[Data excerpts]
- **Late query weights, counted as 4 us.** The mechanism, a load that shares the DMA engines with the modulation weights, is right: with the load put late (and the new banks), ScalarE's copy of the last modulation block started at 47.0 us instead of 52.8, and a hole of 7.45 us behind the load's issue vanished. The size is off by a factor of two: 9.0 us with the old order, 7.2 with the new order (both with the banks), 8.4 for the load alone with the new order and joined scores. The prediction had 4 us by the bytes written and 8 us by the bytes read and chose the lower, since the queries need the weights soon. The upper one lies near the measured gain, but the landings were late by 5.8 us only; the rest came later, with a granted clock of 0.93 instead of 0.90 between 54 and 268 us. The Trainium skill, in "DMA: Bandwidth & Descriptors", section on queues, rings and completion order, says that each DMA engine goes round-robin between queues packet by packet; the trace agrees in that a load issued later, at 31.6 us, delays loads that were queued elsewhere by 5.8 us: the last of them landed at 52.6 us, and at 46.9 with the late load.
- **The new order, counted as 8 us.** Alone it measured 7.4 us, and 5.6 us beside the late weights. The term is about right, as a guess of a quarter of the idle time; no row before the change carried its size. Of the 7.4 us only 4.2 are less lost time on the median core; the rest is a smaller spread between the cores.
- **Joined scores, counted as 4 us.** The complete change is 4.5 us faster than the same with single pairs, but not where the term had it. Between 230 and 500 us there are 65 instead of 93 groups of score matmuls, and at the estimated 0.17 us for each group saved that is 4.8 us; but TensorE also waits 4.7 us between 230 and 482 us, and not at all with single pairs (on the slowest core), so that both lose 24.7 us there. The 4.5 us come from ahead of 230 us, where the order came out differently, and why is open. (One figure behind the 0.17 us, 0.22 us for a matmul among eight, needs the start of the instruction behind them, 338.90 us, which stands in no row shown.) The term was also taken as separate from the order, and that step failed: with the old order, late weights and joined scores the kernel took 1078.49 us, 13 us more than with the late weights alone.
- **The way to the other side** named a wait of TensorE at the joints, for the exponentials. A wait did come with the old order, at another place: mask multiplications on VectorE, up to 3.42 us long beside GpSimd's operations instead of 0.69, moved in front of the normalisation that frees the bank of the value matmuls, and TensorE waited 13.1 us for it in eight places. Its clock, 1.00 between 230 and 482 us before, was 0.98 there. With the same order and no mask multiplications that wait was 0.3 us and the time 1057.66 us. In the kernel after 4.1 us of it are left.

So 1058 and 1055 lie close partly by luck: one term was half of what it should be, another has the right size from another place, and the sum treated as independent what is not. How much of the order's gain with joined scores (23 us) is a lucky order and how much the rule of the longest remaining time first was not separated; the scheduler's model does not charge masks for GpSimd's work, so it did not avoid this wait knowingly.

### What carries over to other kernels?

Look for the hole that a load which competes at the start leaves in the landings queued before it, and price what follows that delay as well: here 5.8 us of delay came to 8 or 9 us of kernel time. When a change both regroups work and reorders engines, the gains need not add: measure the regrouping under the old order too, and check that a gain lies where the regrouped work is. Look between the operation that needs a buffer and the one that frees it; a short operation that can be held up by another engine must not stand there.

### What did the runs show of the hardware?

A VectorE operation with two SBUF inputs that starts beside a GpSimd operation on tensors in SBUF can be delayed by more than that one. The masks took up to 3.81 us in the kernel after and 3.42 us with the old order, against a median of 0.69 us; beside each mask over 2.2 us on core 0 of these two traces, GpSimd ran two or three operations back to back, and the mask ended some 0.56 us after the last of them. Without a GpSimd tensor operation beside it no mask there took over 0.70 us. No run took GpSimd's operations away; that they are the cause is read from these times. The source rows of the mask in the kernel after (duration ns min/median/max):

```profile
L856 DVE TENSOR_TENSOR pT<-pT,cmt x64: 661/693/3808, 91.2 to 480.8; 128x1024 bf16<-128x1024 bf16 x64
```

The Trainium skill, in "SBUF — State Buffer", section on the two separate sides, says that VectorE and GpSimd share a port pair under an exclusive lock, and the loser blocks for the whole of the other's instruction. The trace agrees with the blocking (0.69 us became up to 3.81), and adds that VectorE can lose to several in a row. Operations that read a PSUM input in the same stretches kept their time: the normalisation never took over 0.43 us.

AIM OF THE TASK —
Exactly as shown, repeat every record.

EXERCISE RESPONSE —
- **Late query weights, counted as 4 us.** The mechanism, a load that shares the DMA engines with the modulation weights, is right: with the load put late (and the new banks), ScalarE's copy of the last modulation block started at 47.0 us instead of 52.8, and a hole of 7.45 us behind the load's issue vanished. The size is off by a factor of two: 9.0 us with the old order, 7.2 with the new order (both with the banks), 8.4 for the load alone with the new order and joined scores. The prediction had 4 us by the bytes written and 8 us by the bytes read and chose the lower, since the queries need the weights soon. The upper one lies near the measured gain, but the landings were late by 5.8 us only; the rest came later, with a granted clock of 0.93 instead of 0.90 between 54 and 268 us. The Trainium skill, in "DMA: Bandwidth & Descriptors", section on queues, rings and completion order, says that each DMA engine goes round-robin between queues packet by packet; the trace agrees in that a load issued later, at 31.6 us, delays loads that were queued elsewhere by 5.8 us: the last of them landed at 52.6 us, and at 46.9 with the late load.
- **The new order, counted as 8 us.** Alone it measured 7.4 us, and 5.6 us beside the late weights. The term is about right, as a guess of a quarter of the idle time; no row before the change carried its size. Of the 7.4 us only 4.2 are less lost time on the median core; the rest is a smaller spread between the cores.
- **Joined scores, counted as 4 us.** The complete change is 4.5 us faster than the same with single pairs, but not where the term had it. Between 230 and 500 us there are 65 instead of 93 groups of score matmuls, and at the estimated 0.17 us for each group saved that is 4.8 us; but TensorE also waits 4.7 us between 230 and 482 us, and not at all with single pairs (on the slowest core), so that both lose 24.7 us there. The 4.5 us come from ahead of 230 us, where the order came out differently, and why is open. (One figure behind the 0.17 us, 0.22 us for a matmul among eight, needs the start of the instruction behind them, 338.90 us, which stands in no row shown.) The term was also taken as separate from the order, and that step failed: with the old order, late weights and joined scores the kernel took 1078.49 us, 13 us more than with the late weights alone.
- **The way to the other side** named a wait of TensorE at the joints, for the exponentials. A wait did come with the old order, at another place: mask multiplications on VectorE, up to 3.42 us long beside GpSimd's operations instead of 0.69, moved in front of the normalisation that frees the bank of the value matmuls, and TensorE waited 13.1 us for it in eight places. Its clock, 1.00 between 230 and 482 us before, was 0.98 there. With the same order and no mask multiplications that wait was 0.3 us and the time 1057.66 us. In the kernel after 4.1 us of it are left.

So 1058 and 1055 lie close partly by luck: one term was half of what it should be, another has the right size from another place, and the sum treated as independent what is not. How much of the order's gain with joined scores (23 us) is a lucky order and how much the rule of the longest remaining time first was not separated; the scheduler's model does not charge masks for GpSimd's work, so it did not avoid this wait knowingly.

### What carries over to other kernels?

Look for the hole that a load which competes at the start leaves in the landings queued before it, and price what follows that delay as well: here 5.8 us of delay came to 8 or 9 us of kernel time. When a change both regroups work and reorders engines, the gains need not add: measure the regrouping under the old order too, and check that a gain lies where the regrouped work is. Look between the operation that needs a buffer and the one that frees it; a short operation that can be held up by another engine must not stand there.

### What did the runs show of the hardware?

A VectorE operation with two SBUF inputs that starts beside a GpSimd operation on tensors in SBUF can be delayed by more than that one. The masks took up to 3.81 us in the kernel after and 3.42 us with the old order, against a median of 0.69 us; beside each mask over 2.2 us on core 0 of these two traces, GpSimd ran two or three operations back to back, and the mask ended some 0.56 us after the last of them. Without a GpSimd tensor operation beside it no mask there took over 0.70 us. No run took GpSimd's operations away; that they are the cause is read from these times. The source rows of the mask in the kernel after (duration ns min/median/max):

```profile
L856 DVE TENSOR_TENSOR pT<-pT,cmt x64: 661/693/3808, 91.2 to 480.8; 128x1024 bf16<-128x1024 bf16 x64
```

The Trainium skill, in "SBUF — State Buffer", section on the two separate sides, says that VectorE and GpSimd share a port pair under an exclusive lock, and the loser blocks for the whole of the other's instruction. The trace agrees with the blocking (0.69 us became up to 3.81), and adds that VectorE can lose to several in a row. Operations that read a PSUM input in the same stretches kept their time: the normalisation never took over 0.43 us.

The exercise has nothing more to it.